» Problem details
Your answer must be every line of the data that holds the string "change".

%%

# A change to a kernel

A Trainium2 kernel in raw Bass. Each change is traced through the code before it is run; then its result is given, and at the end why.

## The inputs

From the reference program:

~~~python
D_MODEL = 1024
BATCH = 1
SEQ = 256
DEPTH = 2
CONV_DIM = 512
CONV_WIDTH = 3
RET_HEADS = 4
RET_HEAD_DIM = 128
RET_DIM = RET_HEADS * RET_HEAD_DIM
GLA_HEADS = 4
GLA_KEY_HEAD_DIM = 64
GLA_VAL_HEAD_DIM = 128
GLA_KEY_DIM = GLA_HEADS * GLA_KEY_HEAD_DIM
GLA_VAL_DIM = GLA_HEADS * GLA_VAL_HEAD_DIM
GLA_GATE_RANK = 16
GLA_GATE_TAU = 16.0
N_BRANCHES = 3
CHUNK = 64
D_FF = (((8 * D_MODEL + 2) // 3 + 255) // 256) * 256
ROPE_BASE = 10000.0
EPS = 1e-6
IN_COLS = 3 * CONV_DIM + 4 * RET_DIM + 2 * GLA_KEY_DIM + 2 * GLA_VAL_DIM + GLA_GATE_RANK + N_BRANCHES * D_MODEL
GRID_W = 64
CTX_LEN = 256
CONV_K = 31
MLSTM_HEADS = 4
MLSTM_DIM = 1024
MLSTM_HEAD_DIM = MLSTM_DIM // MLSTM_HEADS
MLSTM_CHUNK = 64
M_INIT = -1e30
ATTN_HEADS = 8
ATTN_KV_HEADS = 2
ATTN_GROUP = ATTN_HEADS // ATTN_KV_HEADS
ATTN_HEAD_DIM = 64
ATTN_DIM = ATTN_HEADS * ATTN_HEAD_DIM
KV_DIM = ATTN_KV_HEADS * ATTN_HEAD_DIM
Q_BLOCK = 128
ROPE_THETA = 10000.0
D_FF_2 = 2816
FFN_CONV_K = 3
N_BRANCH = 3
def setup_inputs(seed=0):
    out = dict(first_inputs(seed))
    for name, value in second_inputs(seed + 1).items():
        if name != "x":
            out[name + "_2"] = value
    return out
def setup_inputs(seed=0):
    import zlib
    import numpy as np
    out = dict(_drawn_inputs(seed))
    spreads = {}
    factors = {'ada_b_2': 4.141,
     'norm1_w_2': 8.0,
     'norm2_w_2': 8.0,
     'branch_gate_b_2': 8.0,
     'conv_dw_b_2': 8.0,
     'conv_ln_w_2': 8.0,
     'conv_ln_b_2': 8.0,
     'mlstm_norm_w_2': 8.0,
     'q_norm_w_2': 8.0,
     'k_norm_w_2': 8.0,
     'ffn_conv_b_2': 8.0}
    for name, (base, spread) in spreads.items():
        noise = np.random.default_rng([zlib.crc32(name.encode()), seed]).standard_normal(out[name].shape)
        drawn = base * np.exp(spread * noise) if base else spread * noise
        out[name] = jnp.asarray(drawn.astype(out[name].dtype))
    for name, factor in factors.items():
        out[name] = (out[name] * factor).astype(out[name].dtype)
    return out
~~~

%%

» Your response
# A change to a kernel
A Trainium2 kernel in raw Bass. Each change is traced through the code before it is run; then its result is given, and at the end why.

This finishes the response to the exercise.